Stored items
★ ★ ★ ★ ★
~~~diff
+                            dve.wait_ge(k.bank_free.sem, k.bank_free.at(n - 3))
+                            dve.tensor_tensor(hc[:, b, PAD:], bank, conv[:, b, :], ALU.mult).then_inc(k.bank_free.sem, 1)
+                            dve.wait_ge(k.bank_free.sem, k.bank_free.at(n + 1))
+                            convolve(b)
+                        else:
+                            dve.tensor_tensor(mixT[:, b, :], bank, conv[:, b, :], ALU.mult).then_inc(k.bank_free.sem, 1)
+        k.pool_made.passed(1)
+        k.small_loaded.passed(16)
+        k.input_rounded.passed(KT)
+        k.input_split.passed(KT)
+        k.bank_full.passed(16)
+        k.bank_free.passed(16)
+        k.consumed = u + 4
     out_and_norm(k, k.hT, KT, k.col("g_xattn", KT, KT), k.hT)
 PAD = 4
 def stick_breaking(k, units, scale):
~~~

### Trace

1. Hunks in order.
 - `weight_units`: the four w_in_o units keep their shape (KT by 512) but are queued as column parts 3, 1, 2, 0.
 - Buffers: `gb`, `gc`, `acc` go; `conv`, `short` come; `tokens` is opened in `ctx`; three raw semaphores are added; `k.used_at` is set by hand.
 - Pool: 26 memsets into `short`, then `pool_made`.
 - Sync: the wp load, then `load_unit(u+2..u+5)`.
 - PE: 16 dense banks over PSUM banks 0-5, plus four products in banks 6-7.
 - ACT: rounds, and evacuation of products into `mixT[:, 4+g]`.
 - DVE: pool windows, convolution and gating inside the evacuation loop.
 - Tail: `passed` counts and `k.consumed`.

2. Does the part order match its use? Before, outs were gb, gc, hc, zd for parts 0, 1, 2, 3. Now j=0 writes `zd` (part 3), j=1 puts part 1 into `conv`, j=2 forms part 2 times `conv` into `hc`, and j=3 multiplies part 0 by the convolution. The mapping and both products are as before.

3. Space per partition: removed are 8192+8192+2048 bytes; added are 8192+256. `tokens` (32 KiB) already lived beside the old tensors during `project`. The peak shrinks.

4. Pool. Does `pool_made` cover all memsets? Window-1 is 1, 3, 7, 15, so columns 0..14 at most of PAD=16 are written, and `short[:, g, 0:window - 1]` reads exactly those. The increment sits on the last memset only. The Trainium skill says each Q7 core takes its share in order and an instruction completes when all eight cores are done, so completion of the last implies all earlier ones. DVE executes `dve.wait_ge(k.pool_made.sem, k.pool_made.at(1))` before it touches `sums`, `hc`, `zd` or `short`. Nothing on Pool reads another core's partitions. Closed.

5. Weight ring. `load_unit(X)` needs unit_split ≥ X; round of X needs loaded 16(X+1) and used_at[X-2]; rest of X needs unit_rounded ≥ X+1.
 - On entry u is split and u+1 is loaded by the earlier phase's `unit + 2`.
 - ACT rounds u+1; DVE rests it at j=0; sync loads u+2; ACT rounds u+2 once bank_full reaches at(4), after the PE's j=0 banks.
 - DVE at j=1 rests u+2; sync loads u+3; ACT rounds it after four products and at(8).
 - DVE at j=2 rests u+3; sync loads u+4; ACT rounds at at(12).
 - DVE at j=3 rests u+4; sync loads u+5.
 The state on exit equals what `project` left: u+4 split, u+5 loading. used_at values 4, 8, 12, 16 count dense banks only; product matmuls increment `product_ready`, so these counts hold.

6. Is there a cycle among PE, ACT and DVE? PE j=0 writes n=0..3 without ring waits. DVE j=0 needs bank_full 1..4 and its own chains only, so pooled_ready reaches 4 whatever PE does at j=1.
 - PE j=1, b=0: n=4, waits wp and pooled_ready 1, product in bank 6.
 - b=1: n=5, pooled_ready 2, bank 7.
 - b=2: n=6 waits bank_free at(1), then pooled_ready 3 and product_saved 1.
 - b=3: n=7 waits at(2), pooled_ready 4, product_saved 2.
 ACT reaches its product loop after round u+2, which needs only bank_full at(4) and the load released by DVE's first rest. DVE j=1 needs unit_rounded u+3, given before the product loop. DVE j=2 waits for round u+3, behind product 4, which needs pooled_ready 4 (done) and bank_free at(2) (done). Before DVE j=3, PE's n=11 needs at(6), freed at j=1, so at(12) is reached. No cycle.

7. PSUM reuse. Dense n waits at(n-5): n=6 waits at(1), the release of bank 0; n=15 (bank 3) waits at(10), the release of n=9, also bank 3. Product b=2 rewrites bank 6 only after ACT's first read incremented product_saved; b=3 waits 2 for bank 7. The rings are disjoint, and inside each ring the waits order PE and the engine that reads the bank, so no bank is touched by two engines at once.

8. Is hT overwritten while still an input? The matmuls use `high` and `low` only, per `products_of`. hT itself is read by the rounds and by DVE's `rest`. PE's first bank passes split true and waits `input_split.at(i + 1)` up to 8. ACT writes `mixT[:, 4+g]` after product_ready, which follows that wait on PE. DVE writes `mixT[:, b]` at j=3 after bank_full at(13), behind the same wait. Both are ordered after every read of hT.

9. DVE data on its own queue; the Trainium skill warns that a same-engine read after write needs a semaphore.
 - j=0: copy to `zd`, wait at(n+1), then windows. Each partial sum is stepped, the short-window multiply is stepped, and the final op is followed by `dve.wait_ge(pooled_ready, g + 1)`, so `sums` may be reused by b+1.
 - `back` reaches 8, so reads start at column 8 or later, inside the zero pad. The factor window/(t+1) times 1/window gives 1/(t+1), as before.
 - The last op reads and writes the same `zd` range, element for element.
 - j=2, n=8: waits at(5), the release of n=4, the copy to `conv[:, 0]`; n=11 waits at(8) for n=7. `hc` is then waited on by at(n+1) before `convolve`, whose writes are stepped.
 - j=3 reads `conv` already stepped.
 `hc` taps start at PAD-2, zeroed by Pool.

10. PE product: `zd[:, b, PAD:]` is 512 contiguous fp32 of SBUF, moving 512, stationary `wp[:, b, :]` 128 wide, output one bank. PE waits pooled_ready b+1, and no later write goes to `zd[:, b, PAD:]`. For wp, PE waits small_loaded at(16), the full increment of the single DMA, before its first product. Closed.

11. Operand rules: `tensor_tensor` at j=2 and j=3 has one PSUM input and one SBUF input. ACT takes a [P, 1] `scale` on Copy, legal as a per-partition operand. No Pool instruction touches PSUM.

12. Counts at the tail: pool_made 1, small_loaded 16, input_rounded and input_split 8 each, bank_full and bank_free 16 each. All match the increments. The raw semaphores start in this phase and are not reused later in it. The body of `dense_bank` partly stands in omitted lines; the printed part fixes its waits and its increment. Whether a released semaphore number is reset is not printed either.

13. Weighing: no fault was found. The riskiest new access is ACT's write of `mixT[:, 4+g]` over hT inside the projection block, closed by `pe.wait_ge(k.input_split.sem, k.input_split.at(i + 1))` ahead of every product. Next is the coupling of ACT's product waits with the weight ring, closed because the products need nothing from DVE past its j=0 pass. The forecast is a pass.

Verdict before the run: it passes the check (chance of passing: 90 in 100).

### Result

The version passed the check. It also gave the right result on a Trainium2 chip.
★ ★ ★ ★ ★
[Exercise instructions]
Return exactly the lines above from the line that has "first product. Closed." through the line that has "12. Counts at", inclusive, and nothing else.

[Final answer]
10. PE product: `zd[:, b, PAD:]` is 512 contiguous fp32 of SBUF, moving 512, stationary `wp[:, b, :]` 128 wide, output one bank. PE waits pooled_ready b+1, and no later write goes to `zd[:, b, PAD:]`. For wp, PE waits small_loaded at(16), the full increment of the single DMA, before its first product. Closed.

11. Operand rules: `tensor_tensor` at j=2 and j=3 has one PSUM input and one SBUF input. ACT takes a [P, 1] `scale` on Copy, legal as a per-partition operand. No Pool instruction touches PSUM.

12. Counts at the tail: pool_made 1, small_loaded 16, input_rounded and input_split 8 each, bank_full and bank_free 16 each. All match the increments. The raw semaphores start in this phase and are not reused later in it. The body of `dense_bank` partly stands in omitted lines; the printed part fixes its waits and its increment. Whether a released semaphore number is reset is not printed either.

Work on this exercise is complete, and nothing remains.